*DATA*.
^^^^
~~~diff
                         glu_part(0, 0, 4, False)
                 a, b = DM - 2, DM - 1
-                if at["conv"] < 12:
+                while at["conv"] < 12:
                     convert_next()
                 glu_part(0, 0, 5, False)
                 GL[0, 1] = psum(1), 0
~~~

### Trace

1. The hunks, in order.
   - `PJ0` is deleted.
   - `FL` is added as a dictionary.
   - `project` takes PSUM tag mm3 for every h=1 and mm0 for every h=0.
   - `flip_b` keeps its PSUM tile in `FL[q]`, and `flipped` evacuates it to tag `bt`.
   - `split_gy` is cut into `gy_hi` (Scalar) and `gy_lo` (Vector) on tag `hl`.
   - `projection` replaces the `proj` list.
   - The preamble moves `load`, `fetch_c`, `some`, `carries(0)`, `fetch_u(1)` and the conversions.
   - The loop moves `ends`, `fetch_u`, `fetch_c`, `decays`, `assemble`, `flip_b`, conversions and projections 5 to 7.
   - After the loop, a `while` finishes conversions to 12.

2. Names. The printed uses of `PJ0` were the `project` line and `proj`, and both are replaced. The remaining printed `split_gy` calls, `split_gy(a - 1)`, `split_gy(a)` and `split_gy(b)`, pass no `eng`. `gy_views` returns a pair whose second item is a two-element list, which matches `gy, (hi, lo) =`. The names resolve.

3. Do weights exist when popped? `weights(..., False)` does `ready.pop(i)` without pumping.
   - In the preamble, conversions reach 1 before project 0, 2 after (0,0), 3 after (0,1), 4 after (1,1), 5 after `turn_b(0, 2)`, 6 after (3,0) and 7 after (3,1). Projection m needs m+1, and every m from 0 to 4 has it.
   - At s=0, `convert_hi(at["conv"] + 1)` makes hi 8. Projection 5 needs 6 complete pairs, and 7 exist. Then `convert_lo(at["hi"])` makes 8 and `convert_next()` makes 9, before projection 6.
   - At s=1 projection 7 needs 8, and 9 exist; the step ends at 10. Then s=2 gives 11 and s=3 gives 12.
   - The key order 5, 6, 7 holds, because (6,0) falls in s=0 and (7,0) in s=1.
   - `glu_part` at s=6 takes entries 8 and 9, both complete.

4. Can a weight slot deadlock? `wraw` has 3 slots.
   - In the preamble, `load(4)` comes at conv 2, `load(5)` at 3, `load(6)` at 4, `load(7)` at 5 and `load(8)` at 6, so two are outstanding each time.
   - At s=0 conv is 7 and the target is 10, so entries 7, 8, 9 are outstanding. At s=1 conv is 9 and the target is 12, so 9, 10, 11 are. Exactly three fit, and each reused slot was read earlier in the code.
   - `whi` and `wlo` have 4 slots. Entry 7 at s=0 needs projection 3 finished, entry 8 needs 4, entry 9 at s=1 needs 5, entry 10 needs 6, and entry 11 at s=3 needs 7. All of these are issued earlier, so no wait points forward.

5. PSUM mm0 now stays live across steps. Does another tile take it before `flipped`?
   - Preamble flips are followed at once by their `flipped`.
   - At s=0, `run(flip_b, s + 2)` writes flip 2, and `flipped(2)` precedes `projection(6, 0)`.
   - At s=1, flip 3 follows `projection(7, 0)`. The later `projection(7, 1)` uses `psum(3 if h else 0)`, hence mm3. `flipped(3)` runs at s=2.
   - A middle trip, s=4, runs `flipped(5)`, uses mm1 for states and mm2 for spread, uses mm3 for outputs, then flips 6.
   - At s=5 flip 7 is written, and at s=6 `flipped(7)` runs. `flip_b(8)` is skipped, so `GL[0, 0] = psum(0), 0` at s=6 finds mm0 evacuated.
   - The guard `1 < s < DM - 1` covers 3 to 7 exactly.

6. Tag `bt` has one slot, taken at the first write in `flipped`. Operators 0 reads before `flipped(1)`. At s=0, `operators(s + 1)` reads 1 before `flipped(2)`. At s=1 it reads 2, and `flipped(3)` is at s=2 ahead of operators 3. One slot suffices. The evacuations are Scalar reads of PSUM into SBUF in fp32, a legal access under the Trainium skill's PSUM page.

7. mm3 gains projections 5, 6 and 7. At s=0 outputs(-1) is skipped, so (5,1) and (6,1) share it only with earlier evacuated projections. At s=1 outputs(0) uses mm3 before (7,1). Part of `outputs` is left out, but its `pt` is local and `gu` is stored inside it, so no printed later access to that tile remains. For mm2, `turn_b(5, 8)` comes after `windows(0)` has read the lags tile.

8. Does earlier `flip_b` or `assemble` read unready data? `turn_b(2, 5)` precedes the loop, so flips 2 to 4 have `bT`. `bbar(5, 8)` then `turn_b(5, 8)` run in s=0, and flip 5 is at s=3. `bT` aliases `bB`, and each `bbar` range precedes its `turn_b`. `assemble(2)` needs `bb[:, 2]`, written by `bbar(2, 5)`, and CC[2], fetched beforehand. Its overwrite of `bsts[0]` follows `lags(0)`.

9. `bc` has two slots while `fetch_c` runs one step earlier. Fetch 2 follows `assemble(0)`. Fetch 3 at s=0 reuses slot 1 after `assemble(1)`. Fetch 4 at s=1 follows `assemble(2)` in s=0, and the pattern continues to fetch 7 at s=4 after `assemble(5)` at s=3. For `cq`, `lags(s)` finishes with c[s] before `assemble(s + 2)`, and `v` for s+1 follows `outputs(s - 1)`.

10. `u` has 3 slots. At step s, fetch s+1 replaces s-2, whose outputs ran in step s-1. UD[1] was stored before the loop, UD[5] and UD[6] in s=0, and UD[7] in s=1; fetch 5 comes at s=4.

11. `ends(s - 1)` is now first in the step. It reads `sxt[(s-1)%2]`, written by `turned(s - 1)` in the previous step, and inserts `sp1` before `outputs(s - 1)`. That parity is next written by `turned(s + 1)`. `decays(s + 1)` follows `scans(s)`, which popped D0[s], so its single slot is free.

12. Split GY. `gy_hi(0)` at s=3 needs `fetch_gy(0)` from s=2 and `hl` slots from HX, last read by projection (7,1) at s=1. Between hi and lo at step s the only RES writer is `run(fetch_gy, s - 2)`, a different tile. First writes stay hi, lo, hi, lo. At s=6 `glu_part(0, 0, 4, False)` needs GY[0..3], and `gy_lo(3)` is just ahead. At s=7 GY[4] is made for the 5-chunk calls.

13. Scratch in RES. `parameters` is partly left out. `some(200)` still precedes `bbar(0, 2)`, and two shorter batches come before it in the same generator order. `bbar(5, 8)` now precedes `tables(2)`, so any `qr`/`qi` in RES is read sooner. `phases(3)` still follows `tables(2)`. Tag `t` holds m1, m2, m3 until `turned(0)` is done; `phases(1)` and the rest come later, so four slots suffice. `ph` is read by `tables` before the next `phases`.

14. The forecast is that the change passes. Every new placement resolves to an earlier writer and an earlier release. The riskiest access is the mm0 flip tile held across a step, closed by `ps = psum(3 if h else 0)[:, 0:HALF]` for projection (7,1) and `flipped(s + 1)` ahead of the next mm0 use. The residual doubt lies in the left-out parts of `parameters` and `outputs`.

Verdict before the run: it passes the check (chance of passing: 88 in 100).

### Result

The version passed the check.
^^^^
*WORK REQUEST*. Go through the material above and output exactly the lines from the one containing "- The guard" through the one containing "skill's PSUM page.".

*RESPONSE AREA*.
   - The guard `1 < s < DM - 1` covers 3 to 7 exactly.

6. Tag `bt` has one slot, taken at the first write in `flipped`. Operators 0 reads before `flipped(1)`. At s=0, `operators(s + 1)` reads 1 before `flipped(2)`. At s=1 it reads 2, and `flipped(3)` is at s=2 ahead of operators 3. One slot suffices. The evacuations are Scalar reads of PSUM into SBUF in fp32, a legal access under the Trainium skill's PSUM page.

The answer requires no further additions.